▶ INSTRUCTIONS FOR THE TASK:
Start at the line in the entries below that contains "From that version", stop at the line that contains "oall[t] = orecv", and output exactly the lines in that span, both ends included.
[INPUT FOR THIS TASK Boundary: Start]
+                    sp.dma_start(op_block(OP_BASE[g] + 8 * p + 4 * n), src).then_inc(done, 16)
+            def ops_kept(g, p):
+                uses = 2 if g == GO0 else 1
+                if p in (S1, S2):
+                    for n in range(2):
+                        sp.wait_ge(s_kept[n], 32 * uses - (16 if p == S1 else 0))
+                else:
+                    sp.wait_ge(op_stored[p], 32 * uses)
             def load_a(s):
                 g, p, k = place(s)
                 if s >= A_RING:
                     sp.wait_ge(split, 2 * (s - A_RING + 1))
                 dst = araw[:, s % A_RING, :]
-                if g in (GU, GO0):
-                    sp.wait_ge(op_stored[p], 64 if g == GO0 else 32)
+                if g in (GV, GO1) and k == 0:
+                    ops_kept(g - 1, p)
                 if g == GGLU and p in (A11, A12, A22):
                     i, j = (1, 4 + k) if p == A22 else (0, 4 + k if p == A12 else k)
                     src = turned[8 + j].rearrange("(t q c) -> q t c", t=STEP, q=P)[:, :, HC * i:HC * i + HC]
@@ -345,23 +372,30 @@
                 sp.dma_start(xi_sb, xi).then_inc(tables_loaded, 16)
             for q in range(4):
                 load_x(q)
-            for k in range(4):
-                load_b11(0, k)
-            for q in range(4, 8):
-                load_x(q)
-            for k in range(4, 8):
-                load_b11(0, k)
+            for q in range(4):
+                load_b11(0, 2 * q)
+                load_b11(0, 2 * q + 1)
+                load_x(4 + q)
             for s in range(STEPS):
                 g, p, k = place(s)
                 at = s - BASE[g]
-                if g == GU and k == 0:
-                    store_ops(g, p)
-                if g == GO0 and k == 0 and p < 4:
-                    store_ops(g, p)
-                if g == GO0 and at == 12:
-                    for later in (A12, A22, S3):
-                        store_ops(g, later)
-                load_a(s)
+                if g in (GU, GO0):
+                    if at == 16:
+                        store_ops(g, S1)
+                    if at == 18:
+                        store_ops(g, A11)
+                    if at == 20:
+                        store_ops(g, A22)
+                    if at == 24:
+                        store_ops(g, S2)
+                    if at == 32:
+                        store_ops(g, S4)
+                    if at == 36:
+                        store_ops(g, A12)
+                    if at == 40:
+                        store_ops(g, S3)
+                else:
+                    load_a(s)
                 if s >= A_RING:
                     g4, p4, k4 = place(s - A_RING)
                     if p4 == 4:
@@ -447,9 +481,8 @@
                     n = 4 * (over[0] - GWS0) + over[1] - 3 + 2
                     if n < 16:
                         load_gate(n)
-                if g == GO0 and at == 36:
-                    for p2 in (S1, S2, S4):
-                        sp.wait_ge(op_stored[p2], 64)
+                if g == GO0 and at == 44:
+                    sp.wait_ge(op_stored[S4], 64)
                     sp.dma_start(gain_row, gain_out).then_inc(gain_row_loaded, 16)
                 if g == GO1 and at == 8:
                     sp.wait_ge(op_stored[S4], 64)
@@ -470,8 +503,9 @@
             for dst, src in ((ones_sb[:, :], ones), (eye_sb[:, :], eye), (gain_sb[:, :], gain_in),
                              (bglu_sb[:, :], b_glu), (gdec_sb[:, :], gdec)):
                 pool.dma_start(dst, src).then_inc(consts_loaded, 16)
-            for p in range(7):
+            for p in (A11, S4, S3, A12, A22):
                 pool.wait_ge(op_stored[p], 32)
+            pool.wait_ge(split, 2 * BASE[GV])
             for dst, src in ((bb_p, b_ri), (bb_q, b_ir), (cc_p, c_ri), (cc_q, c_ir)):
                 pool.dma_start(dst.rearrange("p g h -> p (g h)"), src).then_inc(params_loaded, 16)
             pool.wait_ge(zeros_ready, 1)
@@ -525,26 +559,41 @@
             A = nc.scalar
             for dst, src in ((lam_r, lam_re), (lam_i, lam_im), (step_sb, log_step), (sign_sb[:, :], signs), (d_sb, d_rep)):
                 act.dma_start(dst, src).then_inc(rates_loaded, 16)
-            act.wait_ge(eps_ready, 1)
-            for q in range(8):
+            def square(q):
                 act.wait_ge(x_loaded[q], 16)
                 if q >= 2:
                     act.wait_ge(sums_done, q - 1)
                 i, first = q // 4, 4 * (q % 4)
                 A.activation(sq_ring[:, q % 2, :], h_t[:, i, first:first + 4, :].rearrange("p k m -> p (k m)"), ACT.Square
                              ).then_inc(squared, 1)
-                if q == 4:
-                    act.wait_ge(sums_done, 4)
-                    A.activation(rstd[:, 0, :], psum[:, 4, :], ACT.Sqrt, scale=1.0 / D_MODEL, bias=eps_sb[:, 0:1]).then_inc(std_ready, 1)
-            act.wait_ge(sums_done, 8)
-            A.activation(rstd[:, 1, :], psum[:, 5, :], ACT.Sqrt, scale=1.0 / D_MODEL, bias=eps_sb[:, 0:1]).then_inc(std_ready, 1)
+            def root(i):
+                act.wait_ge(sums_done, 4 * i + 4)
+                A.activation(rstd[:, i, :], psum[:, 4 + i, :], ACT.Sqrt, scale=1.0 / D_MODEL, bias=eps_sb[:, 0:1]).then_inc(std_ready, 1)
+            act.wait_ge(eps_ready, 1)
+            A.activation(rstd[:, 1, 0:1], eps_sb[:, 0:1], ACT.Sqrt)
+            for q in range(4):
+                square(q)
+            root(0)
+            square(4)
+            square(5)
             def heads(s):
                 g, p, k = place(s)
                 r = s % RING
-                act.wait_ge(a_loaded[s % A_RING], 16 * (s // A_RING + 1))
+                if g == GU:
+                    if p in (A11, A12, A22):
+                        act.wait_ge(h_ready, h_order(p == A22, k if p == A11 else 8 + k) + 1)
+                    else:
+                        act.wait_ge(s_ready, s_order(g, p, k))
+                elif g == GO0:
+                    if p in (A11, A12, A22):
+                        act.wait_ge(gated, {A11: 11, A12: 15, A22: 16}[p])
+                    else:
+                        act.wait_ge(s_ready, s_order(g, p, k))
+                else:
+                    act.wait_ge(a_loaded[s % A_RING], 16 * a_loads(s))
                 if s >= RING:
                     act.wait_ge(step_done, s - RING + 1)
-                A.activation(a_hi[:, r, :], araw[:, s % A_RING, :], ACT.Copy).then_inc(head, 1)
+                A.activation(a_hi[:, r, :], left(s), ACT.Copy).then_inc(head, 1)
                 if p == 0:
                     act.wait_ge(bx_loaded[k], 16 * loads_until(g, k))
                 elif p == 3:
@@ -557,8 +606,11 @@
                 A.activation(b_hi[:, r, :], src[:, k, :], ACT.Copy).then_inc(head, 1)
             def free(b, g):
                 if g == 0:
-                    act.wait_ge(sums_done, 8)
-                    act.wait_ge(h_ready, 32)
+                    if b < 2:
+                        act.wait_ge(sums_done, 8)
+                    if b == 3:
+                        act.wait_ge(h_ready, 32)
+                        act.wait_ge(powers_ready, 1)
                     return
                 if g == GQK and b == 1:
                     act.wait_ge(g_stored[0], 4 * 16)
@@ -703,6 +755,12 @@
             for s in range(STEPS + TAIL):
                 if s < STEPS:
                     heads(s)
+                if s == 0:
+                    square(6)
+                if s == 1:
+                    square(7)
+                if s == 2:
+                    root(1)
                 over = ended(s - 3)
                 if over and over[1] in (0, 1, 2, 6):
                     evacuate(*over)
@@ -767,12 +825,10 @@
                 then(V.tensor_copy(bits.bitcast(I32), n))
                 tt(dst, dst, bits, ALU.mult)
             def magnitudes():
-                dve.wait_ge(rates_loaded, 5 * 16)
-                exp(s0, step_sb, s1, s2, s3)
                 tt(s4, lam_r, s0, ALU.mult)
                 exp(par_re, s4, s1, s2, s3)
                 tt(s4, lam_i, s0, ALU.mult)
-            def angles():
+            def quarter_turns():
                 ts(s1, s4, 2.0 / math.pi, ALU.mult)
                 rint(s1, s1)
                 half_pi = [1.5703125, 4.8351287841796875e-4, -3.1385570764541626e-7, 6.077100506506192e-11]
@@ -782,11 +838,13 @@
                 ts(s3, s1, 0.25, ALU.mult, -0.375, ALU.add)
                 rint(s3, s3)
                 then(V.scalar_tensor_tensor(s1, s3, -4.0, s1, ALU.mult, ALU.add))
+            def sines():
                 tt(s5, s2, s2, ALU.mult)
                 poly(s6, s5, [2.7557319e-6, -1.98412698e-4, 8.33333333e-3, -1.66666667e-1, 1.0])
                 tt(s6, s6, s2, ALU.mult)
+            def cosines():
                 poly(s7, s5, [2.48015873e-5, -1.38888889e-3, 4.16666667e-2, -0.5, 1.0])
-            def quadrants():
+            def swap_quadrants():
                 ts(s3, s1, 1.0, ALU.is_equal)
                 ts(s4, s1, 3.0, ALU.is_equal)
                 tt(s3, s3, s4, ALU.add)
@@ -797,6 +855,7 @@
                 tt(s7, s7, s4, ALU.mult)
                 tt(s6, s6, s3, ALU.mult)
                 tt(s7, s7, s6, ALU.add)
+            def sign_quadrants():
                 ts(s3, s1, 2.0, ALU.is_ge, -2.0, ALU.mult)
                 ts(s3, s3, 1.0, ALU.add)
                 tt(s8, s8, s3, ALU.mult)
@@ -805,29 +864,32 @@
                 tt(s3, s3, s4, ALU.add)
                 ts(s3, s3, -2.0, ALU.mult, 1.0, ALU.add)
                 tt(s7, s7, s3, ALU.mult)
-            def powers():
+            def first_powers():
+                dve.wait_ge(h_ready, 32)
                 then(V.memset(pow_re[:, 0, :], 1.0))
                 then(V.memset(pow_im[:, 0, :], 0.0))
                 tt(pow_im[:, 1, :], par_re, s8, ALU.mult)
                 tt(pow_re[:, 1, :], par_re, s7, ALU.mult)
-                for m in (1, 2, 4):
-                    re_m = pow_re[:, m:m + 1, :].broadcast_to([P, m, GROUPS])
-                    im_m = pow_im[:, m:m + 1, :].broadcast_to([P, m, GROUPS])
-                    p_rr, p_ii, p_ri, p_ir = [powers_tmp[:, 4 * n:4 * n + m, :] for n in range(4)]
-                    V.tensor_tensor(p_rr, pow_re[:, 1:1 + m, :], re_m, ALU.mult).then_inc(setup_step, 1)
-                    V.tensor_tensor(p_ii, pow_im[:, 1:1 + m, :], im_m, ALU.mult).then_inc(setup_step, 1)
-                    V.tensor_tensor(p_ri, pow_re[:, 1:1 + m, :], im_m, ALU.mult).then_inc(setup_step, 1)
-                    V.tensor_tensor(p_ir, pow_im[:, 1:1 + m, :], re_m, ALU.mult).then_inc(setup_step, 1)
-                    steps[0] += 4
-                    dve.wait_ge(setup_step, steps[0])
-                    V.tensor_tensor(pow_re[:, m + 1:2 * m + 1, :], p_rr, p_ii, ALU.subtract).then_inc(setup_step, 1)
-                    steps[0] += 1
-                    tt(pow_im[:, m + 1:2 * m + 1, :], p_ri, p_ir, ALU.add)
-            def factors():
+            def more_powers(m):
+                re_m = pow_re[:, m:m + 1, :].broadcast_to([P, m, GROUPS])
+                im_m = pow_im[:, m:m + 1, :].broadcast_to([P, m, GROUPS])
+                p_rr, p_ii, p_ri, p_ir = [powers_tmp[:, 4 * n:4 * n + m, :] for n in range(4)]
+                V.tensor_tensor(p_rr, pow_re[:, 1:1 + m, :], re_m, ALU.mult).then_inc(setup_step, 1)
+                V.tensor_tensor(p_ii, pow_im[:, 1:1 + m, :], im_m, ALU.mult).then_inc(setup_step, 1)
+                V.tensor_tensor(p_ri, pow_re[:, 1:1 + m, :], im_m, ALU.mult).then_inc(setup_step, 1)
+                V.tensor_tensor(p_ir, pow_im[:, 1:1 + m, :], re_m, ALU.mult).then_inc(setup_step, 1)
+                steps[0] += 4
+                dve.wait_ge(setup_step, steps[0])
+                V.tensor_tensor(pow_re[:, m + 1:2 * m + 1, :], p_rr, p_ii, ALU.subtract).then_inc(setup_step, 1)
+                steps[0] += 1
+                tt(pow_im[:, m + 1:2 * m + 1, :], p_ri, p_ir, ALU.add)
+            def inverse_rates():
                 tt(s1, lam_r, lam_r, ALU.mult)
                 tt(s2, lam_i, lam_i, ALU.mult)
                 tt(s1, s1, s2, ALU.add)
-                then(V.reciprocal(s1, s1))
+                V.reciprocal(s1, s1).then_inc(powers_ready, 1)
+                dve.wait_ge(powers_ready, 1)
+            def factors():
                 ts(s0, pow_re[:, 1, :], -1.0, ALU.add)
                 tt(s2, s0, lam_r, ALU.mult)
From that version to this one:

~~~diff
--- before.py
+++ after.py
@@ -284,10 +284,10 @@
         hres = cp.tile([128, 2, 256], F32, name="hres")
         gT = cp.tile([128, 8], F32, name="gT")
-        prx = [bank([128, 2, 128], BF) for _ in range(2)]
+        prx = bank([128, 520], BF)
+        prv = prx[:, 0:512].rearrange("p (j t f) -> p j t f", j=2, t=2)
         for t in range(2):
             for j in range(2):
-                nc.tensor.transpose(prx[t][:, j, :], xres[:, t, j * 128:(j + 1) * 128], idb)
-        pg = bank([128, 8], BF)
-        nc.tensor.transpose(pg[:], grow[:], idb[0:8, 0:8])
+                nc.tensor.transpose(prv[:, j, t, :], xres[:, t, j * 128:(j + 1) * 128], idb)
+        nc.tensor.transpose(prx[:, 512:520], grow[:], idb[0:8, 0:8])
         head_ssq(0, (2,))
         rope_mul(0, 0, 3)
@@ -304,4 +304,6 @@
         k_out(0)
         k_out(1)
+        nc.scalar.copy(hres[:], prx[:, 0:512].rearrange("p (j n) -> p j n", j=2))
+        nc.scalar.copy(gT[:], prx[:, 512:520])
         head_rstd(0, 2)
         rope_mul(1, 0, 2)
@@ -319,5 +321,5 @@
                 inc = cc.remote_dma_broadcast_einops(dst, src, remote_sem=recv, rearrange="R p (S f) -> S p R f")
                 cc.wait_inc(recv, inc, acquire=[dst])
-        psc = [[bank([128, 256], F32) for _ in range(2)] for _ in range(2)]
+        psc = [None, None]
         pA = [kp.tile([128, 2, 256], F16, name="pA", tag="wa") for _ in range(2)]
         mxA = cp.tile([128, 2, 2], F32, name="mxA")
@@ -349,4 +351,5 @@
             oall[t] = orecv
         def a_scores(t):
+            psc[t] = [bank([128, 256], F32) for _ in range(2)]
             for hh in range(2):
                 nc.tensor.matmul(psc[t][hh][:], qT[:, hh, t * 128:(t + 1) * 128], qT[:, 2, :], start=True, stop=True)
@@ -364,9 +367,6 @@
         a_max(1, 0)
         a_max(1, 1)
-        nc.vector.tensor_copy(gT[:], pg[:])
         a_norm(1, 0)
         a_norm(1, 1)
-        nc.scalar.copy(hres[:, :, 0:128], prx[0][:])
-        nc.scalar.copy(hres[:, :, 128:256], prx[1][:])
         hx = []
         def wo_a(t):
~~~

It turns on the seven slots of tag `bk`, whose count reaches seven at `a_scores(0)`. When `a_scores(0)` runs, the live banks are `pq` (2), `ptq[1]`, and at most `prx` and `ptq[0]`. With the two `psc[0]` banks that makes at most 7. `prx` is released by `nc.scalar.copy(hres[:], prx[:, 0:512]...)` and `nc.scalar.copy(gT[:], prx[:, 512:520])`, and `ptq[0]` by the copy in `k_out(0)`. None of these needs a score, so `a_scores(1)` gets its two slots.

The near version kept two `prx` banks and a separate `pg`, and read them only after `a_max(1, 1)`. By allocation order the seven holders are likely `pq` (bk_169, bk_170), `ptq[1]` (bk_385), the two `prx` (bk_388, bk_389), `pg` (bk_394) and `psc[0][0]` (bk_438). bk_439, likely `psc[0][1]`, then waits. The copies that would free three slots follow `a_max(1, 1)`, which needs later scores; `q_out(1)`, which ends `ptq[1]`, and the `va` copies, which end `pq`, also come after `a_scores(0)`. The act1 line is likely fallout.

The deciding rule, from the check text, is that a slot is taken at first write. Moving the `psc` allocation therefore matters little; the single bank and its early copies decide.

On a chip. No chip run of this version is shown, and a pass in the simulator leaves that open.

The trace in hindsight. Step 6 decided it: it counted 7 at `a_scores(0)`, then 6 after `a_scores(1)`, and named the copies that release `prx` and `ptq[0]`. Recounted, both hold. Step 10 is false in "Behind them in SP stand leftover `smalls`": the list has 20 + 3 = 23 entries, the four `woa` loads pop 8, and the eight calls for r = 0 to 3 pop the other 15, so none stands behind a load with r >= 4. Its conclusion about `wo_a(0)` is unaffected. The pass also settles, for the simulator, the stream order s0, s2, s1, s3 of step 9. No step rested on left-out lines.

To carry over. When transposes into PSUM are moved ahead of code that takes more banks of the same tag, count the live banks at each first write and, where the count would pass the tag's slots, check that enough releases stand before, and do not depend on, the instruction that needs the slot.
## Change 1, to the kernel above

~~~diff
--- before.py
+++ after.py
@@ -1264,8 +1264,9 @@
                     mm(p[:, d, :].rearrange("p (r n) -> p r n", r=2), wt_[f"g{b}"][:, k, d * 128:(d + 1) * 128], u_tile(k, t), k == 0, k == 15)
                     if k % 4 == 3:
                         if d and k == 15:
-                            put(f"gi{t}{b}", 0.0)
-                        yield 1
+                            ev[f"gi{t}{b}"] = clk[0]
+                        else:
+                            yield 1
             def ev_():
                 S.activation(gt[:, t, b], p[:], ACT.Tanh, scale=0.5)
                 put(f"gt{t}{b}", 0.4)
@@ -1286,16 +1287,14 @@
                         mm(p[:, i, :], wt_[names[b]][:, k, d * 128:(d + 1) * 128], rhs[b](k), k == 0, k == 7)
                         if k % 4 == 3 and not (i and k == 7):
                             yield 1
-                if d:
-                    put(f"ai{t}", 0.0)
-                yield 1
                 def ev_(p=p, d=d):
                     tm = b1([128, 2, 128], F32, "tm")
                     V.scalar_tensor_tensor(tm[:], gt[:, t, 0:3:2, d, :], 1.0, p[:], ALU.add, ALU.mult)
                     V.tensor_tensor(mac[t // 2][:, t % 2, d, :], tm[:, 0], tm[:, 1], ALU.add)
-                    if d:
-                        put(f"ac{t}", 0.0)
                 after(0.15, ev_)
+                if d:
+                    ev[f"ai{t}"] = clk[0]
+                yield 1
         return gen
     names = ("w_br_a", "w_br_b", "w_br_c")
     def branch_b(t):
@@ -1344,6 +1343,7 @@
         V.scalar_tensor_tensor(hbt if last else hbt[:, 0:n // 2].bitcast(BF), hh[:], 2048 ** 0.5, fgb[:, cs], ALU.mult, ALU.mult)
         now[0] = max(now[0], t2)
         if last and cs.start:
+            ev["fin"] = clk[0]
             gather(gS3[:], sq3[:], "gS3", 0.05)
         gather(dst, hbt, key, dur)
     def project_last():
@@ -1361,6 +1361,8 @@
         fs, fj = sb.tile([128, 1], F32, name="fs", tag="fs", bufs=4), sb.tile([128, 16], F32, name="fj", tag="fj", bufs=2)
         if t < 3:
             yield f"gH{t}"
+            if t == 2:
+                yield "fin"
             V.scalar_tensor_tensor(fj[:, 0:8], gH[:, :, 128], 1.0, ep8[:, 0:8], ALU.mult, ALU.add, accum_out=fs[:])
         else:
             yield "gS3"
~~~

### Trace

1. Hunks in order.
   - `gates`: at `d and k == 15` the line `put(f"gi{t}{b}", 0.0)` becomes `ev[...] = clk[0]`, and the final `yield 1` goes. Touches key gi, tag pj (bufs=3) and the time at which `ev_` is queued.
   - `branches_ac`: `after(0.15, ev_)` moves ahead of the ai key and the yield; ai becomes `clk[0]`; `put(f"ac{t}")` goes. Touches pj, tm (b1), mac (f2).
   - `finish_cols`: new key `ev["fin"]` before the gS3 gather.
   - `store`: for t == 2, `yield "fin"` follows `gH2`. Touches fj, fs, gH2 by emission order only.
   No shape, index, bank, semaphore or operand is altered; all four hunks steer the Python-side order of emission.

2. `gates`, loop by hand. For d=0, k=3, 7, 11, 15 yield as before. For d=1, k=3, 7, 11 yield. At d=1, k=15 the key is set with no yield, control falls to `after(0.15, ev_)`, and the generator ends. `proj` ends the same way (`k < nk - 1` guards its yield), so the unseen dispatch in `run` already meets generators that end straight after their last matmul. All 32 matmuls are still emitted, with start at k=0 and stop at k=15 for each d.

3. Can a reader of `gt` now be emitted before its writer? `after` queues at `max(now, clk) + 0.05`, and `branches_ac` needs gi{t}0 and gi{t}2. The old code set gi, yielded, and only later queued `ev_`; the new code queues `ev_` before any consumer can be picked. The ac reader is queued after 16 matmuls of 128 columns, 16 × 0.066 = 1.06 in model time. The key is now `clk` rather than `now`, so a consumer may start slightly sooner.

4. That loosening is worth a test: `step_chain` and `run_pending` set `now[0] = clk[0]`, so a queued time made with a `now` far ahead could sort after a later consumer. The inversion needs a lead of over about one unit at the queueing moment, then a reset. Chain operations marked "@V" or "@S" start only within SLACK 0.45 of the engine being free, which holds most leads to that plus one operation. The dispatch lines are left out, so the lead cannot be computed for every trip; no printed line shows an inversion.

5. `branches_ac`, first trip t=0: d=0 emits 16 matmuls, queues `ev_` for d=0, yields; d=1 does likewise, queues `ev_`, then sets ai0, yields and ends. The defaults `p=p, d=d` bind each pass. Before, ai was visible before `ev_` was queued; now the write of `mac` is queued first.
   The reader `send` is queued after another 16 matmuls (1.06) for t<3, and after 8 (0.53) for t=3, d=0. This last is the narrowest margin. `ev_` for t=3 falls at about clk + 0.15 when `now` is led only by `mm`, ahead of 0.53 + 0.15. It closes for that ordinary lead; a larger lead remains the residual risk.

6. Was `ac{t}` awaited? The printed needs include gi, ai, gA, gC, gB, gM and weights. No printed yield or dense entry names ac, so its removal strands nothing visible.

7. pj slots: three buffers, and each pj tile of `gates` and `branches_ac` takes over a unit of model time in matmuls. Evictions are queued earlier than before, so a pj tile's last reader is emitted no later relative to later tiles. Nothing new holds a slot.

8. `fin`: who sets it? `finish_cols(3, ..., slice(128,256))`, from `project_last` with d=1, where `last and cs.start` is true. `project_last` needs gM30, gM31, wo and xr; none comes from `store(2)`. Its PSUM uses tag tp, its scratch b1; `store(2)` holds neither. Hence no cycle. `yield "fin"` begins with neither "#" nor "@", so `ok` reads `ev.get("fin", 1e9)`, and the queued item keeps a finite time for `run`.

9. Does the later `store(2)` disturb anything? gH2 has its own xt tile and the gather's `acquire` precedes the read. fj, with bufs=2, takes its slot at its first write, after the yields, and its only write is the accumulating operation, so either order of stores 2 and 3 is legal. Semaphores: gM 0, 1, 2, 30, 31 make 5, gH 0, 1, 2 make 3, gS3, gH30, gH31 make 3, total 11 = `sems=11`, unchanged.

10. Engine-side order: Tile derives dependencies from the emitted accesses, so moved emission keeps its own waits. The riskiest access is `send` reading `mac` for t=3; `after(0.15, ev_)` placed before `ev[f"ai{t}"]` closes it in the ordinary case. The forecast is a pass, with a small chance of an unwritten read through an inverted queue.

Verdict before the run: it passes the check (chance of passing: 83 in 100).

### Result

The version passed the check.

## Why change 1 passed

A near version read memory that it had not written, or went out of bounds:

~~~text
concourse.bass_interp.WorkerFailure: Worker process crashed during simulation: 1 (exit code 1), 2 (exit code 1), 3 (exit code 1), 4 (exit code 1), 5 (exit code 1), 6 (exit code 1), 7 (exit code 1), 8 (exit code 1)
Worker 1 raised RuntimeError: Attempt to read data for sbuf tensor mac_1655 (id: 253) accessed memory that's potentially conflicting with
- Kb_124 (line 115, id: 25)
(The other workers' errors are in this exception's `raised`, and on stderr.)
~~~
[INPUT FOR THIS TASK Boundary: End]
▶ EXERCISE RESPONSE:
From that version to this one:

~~~diff
--- before.py
+++ after.py
@@ -284,10 +284,10 @@
         hres = cp.tile([128, 2, 256], F32, name="hres")
         gT = cp.tile([128, 8], F32, name="gT")
-        prx = [bank([128, 2, 128], BF) for _ in range(2)]
+        prx = bank([128, 520], BF)
+        prv = prx[:, 0:512].rearrange("p (j t f) -> p j t f", j=2, t=2)
         for t in range(2):
             for j in range(2):
-                nc.tensor.transpose(prx[t][:, j, :], xres[:, t, j * 128:(j + 1) * 128], idb)
-        pg = bank([128, 8], BF)
-        nc.tensor.transpose(pg[:], grow[:], idb[0:8, 0:8])
+                nc.tensor.transpose(prv[:, j, t, :], xres[:, t, j * 128:(j + 1) * 128], idb)
+        nc.tensor.transpose(prx[:, 512:520], grow[:], idb[0:8, 0:8])
         head_ssq(0, (2,))
         rope_mul(0, 0, 3)
@@ -304,4 +304,6 @@
         k_out(0)
         k_out(1)
+        nc.scalar.copy(hres[:], prx[:, 0:512].rearrange("p (j n) -> p j n", j=2))
+        nc.scalar.copy(gT[:], prx[:, 512:520])
         head_rstd(0, 2)
         rope_mul(1, 0, 2)
@@ -319,5 +321,5 @@
                 inc = cc.remote_dma_broadcast_einops(dst, src, remote_sem=recv, rearrange="R p (S f) -> S p R f")
                 cc.wait_inc(recv, inc, acquire=[dst])
-        psc = [[bank([128, 256], F32) for _ in range(2)] for _ in range(2)]
+        psc = [None, None]
         pA = [kp.tile([128, 2, 256], F16, name="pA", tag="wa") for _ in range(2)]
         mxA = cp.tile([128, 2, 2], F32, name="mxA")
@@ -349,4 +351,5 @@
             oall[t] = orecv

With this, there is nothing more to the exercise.